> _Problem statement_
Every line from the one holding "Core 0: DVE is" through the final line of the entries is to be reproduced exactly, and no other line.

━━━━━ Data provided

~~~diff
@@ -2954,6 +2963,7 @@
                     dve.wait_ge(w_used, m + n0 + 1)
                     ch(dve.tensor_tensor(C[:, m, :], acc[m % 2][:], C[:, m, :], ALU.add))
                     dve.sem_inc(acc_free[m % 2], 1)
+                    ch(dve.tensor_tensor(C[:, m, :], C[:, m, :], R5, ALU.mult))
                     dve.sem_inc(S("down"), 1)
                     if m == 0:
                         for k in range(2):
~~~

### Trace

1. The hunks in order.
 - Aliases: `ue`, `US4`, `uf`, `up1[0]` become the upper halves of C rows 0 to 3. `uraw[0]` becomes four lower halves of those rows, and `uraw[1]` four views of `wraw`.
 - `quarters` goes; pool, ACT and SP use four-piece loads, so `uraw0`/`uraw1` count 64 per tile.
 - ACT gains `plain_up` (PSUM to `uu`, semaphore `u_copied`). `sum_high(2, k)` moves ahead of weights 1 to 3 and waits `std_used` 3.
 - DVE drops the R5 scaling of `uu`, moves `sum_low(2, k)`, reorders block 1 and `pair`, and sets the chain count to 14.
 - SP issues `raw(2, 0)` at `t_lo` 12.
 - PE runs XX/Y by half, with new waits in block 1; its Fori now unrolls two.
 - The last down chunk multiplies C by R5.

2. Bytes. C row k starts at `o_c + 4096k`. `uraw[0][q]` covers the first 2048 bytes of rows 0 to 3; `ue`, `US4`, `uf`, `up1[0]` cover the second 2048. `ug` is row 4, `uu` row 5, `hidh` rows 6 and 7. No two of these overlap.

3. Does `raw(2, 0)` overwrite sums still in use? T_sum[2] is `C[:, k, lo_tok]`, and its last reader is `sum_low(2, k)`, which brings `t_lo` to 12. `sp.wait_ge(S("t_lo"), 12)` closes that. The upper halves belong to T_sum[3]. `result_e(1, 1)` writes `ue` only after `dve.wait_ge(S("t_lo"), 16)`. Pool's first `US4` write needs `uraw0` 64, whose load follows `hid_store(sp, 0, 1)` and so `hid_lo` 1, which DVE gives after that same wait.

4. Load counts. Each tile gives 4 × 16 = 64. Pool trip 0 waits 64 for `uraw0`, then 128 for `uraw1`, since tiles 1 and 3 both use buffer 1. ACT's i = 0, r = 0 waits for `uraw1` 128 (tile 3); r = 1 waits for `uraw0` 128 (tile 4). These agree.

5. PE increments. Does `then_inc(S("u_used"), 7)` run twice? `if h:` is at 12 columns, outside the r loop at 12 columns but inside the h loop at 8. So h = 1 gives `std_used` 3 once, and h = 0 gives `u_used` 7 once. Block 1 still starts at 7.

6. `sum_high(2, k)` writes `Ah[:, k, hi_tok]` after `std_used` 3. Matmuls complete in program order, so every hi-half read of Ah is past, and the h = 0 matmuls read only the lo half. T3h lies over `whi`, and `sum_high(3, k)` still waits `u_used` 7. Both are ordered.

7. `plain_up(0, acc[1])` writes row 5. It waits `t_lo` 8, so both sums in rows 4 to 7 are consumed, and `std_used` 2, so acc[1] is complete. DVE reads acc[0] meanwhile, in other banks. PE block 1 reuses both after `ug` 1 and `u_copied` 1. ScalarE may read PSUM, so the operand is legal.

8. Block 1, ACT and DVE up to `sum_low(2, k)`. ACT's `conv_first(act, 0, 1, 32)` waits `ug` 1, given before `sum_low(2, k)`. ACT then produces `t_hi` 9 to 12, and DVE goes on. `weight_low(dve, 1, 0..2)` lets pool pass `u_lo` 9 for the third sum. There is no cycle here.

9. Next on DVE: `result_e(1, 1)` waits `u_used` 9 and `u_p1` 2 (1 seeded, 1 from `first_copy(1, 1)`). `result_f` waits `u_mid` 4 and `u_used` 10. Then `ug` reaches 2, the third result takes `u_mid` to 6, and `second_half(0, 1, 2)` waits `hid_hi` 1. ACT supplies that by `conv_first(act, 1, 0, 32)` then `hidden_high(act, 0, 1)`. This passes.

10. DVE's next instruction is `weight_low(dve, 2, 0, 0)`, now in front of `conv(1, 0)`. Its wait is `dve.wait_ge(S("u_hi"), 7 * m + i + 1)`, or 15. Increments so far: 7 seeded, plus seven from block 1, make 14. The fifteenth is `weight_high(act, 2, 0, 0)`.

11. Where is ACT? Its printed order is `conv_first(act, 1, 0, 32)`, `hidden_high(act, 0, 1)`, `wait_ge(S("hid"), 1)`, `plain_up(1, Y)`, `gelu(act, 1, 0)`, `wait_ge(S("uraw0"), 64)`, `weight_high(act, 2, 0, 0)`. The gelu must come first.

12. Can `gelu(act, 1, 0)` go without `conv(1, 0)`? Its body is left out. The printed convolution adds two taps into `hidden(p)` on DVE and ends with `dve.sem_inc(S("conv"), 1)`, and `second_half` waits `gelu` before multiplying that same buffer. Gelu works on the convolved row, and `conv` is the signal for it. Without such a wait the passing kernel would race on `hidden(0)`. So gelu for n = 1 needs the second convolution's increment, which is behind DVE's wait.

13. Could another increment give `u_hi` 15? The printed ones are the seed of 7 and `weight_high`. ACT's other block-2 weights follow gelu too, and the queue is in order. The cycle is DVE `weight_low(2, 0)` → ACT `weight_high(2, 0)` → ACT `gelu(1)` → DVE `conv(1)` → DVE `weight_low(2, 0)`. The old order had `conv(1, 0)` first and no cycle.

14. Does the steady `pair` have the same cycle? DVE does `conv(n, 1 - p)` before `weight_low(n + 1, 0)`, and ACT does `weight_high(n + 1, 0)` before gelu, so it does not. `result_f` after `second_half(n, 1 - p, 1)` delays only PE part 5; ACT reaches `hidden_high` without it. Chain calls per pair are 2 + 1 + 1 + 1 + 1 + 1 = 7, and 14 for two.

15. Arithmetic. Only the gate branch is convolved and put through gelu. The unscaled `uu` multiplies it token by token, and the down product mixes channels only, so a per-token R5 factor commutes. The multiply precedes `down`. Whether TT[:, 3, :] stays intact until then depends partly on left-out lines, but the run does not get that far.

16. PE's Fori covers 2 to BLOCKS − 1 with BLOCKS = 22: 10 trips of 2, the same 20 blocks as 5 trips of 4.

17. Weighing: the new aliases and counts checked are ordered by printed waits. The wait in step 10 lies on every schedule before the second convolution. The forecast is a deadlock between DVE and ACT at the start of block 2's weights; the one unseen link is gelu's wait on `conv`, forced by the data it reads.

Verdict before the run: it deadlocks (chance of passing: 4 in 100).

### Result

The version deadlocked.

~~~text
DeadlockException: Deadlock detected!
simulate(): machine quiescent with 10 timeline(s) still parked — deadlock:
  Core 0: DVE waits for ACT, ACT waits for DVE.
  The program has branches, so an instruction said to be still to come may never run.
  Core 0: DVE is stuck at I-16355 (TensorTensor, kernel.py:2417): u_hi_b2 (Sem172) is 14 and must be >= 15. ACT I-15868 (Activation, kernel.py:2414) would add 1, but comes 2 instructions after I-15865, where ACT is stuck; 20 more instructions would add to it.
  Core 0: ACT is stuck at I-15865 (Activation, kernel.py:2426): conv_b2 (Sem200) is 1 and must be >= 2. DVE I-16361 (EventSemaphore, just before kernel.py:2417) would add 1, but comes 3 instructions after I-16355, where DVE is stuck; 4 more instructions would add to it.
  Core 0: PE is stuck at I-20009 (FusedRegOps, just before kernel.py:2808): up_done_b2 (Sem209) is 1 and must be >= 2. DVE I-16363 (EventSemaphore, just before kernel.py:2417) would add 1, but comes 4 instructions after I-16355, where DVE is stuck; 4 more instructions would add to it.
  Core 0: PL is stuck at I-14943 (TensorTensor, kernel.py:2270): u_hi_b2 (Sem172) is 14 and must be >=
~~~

━━━━━━━━━━

> _Result of the task_
  Core 0: DVE is stuck at I-16355 (TensorTensor, kernel.py:2417): u_hi_b2 (Sem172) is 14 and must be >= 15. ACT I-15868 (Activation, kernel.py:2414) would add 1, but comes 2 instructions after I-15865, where ACT is stuck; 20 more instructions would add to it.
  Core 0: ACT is stuck at I-15865 (Activation, kernel.py:2426): conv_b2 (Sem200) is 1 and must be >= 2. DVE I-16361 (EventSemaphore, just before kernel.py:2417) would add 1, but comes 3 instructions after I-16355, where DVE is stuck; 4 more instructions would add to it.
  Core 0: PE is stuck at I-20009 (FusedRegOps, just before kernel.py:2808): up_done_b2 (Sem209) is 1 and must be >= 2. DVE I-16363 (EventSemaphore, just before kernel.py:2417) would add 1, but comes 4 instructions after I-16355, where DVE is stuck; 4 more instructions would add to it.
  Core 0: PL is stuck at I-14943 (TensorTensor, kernel.py:2270): u_hi_b2 (Sem172) is 14 and must be >=
~~~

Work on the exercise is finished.